Directions: Each line of the entries that mentions the string "moved" needs to be reported.

Items listed in a dataset
++++++++++++++++++++

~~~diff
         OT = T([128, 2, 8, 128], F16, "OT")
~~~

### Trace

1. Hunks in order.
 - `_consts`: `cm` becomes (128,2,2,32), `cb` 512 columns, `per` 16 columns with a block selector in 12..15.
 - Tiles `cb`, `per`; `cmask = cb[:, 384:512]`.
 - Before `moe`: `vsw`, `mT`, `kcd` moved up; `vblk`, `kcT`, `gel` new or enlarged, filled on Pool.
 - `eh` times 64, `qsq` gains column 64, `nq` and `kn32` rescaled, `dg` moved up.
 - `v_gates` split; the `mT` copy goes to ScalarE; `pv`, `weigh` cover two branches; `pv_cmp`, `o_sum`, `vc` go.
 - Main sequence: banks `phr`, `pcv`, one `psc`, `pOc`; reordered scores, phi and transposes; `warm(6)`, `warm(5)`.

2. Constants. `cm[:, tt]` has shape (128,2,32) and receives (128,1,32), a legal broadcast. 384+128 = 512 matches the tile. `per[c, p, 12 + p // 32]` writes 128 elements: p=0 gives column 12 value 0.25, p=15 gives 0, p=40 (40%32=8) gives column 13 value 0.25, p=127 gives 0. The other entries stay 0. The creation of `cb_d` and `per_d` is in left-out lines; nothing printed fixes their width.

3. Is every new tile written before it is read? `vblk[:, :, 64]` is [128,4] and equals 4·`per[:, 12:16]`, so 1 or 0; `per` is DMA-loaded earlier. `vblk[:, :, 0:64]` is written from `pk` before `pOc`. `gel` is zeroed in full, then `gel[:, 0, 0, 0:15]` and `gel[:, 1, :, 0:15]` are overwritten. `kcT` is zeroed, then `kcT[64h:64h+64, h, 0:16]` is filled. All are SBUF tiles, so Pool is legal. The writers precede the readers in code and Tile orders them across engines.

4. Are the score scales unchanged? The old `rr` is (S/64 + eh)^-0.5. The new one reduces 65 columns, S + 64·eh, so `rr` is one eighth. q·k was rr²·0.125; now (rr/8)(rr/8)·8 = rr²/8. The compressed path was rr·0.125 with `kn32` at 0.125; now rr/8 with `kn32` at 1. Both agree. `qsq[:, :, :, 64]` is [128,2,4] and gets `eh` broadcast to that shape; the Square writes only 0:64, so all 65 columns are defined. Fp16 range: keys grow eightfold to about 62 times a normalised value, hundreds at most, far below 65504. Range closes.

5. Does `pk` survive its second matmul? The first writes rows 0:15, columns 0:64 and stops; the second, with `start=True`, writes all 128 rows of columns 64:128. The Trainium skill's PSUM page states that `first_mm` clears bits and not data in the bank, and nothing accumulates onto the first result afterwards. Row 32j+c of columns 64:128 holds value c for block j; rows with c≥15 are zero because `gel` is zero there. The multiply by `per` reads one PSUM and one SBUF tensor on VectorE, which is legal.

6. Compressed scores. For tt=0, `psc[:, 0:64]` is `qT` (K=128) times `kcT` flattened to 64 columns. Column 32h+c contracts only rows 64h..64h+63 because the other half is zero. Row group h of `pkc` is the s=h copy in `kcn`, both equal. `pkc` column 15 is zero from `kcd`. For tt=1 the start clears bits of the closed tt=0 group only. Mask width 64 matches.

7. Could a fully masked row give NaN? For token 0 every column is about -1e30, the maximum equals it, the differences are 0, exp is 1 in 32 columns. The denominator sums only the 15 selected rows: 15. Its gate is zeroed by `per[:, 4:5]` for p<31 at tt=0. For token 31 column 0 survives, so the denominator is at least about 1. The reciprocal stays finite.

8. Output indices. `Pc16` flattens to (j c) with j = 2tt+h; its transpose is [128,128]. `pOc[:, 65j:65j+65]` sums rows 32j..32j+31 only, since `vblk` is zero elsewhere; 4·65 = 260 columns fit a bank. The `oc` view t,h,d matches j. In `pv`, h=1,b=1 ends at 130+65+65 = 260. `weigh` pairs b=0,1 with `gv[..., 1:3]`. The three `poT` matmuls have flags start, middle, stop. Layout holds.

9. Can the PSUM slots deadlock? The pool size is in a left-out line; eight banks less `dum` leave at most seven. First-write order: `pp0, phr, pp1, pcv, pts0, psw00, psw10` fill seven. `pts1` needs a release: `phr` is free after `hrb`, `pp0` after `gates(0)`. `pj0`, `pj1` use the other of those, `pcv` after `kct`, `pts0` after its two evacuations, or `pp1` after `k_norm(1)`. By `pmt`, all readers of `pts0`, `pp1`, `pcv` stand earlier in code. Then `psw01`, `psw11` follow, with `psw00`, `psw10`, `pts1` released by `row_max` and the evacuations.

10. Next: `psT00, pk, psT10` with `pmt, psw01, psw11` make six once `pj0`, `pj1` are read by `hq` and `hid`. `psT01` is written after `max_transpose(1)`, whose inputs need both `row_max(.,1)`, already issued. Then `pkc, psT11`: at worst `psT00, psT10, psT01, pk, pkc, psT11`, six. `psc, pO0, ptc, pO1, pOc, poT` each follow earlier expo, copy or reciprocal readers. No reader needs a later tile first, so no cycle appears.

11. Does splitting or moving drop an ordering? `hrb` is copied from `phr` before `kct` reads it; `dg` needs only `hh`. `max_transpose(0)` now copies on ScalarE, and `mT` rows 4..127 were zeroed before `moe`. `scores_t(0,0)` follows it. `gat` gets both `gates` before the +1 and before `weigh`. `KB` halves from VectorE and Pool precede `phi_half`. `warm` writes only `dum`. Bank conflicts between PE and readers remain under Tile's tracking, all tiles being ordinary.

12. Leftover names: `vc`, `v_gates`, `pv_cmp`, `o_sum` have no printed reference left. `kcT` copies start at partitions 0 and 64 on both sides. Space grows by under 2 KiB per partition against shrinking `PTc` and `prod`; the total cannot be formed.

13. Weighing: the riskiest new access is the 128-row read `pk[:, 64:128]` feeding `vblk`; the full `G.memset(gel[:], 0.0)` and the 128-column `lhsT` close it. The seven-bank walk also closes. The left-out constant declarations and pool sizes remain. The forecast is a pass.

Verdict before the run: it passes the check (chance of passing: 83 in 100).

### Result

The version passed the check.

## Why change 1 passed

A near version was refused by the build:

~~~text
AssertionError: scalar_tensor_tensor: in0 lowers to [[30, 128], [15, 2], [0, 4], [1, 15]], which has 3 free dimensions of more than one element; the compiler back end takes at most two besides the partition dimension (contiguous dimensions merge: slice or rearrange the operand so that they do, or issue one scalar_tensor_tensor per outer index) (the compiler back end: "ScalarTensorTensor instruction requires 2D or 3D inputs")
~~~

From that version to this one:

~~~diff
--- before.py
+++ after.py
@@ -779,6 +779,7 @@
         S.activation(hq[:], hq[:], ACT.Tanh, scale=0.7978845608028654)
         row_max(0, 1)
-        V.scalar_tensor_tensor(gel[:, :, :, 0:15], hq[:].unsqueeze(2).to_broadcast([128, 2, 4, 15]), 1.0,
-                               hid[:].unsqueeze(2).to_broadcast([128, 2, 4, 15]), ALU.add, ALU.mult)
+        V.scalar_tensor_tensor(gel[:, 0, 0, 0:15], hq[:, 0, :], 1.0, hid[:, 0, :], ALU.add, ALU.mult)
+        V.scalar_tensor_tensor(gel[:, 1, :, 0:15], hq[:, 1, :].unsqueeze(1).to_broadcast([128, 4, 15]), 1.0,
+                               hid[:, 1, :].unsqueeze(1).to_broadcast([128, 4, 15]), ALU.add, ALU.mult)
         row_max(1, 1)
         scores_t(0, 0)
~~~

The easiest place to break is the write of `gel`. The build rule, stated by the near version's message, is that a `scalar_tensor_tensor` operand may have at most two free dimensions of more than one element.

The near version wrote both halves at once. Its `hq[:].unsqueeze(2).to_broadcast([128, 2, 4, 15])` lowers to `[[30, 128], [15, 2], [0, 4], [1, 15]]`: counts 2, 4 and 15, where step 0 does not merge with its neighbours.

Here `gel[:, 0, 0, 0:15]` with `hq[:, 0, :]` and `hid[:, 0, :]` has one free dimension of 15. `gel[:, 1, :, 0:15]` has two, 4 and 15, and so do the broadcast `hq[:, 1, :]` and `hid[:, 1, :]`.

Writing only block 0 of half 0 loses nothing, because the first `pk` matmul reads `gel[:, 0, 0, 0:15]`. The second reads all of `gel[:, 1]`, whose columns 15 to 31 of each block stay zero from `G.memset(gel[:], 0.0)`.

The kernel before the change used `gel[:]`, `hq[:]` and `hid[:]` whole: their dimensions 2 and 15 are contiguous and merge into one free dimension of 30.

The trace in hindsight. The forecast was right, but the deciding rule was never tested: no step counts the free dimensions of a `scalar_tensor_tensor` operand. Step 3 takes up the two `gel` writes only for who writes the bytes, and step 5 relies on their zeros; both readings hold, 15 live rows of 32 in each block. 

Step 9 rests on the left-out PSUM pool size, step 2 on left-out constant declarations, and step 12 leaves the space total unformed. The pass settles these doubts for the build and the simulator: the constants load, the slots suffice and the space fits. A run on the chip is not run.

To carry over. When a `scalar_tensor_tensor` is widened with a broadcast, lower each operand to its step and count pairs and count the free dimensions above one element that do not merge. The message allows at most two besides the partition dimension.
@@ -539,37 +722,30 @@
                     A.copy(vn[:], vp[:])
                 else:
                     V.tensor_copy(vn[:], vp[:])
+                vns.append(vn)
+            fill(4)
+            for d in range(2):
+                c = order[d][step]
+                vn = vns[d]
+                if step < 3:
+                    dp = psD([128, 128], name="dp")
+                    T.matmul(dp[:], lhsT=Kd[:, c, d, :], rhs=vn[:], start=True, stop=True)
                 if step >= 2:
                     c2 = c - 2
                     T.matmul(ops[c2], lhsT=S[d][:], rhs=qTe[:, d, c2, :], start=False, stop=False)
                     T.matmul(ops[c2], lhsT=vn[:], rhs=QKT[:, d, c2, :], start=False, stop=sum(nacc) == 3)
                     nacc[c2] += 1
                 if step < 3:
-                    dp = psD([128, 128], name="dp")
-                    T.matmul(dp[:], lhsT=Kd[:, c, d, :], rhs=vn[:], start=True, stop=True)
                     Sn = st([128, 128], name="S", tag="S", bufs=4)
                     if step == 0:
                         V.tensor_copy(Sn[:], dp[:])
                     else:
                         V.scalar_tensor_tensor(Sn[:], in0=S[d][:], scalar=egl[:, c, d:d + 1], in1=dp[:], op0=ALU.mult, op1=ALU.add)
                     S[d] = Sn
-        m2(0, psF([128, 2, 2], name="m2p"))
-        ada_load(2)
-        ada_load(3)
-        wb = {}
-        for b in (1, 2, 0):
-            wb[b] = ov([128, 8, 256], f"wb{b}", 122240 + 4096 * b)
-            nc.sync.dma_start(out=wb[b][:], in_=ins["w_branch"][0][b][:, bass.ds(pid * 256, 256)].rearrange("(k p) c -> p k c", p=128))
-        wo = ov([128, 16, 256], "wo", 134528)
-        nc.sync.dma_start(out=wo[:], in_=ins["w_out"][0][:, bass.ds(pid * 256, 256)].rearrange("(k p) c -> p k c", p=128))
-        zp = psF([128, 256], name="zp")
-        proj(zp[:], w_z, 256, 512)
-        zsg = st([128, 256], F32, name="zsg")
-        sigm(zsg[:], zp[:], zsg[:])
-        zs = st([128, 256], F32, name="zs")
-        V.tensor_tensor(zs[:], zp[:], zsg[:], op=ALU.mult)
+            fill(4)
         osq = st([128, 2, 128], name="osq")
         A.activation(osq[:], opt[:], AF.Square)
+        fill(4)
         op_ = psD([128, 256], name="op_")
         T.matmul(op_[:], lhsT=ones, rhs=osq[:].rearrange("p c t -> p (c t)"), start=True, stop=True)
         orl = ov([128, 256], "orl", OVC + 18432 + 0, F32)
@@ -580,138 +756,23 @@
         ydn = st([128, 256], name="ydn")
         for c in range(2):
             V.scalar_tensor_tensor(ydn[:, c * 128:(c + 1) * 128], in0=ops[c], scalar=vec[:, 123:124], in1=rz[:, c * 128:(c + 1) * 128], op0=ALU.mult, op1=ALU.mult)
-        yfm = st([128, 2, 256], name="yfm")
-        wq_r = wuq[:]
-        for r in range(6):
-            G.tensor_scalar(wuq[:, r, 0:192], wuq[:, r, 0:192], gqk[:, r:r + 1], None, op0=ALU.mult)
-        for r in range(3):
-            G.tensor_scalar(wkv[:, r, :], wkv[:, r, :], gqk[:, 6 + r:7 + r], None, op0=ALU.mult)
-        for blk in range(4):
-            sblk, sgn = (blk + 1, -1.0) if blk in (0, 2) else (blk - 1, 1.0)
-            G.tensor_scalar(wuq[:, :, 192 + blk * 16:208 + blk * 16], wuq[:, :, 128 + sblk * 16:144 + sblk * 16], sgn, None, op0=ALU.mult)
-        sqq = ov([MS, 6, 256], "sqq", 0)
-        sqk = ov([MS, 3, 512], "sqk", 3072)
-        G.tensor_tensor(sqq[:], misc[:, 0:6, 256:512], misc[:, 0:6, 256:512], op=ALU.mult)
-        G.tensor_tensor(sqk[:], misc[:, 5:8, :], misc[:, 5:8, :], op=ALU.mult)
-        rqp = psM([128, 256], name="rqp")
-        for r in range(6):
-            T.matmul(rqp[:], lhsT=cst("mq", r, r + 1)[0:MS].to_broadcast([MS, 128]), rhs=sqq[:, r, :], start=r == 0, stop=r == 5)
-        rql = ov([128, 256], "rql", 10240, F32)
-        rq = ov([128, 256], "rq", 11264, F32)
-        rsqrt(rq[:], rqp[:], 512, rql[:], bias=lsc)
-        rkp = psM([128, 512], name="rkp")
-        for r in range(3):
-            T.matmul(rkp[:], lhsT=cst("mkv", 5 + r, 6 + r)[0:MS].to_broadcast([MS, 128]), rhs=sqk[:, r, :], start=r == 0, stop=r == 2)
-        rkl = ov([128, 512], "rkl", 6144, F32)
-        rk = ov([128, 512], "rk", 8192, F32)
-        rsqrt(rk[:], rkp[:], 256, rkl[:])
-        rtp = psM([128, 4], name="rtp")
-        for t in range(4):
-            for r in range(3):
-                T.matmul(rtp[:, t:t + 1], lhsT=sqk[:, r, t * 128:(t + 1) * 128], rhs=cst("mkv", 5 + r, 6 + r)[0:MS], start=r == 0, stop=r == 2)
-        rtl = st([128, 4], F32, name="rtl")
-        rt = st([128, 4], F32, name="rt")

++++++++++++++++++++

Solution:
 - Before `moe`: `vsw`, `mT`, `kcd` moved up; `vblk`, `kcT`, `gel` new or enlarged, filled on Pool.
 - `eh` times 64, `qsq` gains column 64, `nq` and `kn32` rescaled, `dg` moved up.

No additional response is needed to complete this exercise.